## Problem to solve
Among the entries below, count the lines that contain the word "kernel". Respond with the count only.

Stored dataset items:
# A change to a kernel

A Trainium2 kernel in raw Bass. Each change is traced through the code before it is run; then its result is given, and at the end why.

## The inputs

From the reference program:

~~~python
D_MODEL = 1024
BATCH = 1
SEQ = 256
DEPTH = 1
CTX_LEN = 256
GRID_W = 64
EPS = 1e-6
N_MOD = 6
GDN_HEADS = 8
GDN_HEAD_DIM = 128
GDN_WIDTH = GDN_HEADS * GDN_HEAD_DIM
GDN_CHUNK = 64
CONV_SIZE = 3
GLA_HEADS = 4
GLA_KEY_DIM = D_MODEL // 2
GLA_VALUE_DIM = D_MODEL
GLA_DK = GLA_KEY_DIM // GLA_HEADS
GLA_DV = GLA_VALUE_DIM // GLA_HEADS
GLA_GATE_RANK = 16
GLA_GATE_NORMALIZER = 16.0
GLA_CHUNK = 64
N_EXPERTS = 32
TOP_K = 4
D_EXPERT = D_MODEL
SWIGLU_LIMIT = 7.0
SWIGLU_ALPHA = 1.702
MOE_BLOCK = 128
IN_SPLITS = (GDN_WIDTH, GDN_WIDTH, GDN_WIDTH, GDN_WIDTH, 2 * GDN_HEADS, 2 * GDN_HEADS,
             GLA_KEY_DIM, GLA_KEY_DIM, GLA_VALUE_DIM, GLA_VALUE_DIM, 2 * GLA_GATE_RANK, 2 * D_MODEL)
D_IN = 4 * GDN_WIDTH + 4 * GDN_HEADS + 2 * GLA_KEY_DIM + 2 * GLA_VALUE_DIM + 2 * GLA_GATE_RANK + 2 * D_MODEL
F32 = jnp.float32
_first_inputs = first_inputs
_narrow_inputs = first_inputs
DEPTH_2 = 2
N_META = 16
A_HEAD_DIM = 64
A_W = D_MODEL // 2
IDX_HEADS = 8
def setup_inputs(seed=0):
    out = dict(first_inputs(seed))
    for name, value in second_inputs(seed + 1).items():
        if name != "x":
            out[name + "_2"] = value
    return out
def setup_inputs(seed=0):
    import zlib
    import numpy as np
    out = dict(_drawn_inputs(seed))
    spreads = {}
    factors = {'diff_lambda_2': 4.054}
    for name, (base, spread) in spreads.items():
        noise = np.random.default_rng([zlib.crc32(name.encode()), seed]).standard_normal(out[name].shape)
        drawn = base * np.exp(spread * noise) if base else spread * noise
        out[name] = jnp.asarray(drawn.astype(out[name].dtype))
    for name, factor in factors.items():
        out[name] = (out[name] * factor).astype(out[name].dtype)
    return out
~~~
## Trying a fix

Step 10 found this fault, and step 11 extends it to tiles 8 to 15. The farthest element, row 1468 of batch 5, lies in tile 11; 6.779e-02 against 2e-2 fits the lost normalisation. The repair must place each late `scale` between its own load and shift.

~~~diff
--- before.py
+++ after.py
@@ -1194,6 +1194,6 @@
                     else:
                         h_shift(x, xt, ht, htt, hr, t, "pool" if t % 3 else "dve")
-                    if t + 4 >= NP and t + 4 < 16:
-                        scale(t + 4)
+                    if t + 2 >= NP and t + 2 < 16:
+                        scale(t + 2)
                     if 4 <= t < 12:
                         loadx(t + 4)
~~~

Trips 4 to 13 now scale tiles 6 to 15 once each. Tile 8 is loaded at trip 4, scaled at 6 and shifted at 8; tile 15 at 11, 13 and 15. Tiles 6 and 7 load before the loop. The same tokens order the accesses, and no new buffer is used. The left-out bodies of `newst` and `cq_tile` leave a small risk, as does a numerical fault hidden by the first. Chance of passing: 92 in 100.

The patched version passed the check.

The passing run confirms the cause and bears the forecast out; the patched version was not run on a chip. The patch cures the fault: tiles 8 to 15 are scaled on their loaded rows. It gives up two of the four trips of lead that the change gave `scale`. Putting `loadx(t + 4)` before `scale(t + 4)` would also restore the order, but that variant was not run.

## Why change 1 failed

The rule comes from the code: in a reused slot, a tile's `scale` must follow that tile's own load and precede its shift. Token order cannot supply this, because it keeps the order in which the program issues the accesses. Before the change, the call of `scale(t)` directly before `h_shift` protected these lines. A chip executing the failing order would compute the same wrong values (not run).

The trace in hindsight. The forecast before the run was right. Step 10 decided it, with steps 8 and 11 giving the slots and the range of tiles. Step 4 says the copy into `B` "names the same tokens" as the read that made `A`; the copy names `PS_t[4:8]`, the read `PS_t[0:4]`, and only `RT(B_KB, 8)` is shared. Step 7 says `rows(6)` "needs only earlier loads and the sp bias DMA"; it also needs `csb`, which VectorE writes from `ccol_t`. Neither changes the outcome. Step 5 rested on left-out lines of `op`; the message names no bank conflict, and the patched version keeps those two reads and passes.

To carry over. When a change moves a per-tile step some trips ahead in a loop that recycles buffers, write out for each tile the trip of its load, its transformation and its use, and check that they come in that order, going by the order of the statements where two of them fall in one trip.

## Answer space
2